### PROBLEM DESCRIPTION
Only the number is requested. Tally the lines of the data that hold the string "Identity".

(Stored records)
--- START ---

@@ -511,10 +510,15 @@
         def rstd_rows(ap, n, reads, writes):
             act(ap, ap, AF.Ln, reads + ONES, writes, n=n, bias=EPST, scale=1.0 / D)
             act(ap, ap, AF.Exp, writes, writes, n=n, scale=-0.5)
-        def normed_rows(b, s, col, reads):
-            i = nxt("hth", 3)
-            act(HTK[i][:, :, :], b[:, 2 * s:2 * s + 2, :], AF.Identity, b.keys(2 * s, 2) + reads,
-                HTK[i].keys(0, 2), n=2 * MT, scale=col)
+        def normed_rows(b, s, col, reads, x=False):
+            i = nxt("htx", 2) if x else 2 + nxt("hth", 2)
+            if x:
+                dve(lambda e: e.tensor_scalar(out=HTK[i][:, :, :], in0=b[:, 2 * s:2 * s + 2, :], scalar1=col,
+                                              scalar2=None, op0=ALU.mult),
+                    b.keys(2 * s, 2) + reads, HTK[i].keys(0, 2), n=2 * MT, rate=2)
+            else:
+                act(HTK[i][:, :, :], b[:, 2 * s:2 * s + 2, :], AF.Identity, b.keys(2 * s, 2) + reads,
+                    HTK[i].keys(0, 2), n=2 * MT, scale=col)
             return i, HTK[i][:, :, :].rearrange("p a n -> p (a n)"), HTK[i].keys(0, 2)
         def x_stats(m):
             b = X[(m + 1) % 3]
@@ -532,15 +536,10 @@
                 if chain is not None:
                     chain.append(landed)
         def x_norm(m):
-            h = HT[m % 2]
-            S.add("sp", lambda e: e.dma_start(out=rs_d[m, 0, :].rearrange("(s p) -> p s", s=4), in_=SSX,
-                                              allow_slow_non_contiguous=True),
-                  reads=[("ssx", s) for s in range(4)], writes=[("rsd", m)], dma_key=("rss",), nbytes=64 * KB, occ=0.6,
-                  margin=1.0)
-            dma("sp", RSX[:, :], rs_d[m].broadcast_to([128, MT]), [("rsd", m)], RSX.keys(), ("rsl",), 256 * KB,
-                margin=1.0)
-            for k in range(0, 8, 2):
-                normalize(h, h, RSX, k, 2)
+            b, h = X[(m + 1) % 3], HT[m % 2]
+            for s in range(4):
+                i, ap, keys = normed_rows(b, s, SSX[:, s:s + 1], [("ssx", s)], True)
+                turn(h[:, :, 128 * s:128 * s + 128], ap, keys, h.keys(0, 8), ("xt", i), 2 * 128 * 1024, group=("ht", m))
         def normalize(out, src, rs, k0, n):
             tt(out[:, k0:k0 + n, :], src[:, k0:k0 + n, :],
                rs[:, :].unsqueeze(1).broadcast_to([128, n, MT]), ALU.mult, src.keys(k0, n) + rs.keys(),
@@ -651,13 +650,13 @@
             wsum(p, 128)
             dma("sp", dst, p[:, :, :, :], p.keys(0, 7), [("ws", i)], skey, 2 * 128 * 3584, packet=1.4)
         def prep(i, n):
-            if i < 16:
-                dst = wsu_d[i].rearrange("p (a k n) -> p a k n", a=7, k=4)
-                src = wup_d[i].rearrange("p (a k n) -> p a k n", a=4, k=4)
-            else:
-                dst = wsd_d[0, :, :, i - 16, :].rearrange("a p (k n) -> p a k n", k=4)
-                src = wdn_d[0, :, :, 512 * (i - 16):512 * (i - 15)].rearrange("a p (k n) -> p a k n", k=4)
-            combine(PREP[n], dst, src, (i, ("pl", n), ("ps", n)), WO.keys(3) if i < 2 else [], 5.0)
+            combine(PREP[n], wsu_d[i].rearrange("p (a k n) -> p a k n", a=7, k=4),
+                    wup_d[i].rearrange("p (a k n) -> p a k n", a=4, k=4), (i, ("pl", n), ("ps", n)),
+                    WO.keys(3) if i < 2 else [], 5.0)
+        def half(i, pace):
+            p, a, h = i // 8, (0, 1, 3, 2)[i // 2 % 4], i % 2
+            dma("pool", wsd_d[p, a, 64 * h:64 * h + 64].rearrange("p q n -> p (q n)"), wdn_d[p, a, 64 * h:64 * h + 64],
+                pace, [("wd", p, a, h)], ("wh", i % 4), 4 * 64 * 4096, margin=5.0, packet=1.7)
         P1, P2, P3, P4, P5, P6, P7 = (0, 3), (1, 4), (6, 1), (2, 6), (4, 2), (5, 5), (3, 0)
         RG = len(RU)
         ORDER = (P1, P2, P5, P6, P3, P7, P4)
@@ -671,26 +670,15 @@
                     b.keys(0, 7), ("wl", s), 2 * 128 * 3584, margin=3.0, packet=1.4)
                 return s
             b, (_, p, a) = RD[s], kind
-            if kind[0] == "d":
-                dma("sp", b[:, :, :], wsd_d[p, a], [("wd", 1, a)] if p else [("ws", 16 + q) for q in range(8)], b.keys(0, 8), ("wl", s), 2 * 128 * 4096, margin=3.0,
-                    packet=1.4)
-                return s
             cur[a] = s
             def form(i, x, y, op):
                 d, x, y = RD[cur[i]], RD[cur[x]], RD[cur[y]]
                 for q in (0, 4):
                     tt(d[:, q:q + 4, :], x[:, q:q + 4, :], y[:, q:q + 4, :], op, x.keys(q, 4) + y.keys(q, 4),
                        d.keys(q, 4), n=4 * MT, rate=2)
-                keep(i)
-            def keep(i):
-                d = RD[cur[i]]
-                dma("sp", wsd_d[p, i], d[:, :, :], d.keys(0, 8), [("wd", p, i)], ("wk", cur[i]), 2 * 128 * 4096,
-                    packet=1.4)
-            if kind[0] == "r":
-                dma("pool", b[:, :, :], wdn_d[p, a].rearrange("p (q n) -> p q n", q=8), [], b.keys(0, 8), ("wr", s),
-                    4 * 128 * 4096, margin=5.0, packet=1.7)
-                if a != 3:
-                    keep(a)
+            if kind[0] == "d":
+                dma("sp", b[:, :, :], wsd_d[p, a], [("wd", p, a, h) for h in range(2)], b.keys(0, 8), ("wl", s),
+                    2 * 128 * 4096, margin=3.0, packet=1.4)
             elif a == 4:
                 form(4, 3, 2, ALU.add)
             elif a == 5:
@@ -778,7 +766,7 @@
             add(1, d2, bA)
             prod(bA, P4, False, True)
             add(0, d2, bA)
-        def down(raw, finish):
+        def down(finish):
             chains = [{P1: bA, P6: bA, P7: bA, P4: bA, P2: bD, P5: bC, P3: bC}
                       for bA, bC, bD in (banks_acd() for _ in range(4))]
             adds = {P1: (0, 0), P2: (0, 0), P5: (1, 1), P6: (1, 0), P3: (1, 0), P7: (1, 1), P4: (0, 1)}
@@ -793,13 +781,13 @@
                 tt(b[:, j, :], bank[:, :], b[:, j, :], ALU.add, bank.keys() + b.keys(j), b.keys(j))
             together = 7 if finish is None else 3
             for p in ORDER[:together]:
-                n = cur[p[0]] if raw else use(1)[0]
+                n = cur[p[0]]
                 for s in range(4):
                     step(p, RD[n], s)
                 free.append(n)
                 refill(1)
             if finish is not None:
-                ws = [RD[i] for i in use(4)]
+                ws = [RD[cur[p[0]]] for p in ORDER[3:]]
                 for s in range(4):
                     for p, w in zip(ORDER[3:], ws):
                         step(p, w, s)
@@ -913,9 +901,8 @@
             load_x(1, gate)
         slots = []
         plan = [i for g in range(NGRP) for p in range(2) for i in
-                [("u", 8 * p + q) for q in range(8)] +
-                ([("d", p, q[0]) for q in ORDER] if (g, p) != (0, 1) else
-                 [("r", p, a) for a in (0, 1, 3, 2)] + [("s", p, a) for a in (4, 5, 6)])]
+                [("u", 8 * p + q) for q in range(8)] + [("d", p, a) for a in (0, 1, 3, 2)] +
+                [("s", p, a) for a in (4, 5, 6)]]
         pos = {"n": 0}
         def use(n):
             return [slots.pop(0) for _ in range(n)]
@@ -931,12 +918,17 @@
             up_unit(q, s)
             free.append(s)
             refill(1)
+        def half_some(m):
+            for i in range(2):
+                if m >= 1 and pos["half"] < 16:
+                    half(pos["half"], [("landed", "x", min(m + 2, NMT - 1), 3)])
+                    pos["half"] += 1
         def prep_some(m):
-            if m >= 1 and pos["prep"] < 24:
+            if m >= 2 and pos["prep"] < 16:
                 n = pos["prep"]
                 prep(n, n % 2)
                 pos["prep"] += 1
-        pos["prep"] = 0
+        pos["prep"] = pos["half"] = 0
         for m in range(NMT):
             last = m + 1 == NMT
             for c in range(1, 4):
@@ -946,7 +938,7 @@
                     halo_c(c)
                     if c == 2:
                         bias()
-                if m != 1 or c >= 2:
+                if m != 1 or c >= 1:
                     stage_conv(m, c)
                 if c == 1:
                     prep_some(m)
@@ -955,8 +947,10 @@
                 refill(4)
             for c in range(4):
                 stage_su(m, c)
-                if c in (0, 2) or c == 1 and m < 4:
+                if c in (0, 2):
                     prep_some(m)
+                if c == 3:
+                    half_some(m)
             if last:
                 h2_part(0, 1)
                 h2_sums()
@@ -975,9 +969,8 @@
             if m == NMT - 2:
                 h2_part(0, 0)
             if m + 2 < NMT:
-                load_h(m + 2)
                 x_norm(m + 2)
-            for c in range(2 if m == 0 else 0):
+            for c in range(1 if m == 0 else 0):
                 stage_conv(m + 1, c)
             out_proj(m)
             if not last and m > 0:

--- END ---

### ANSWER BOX
2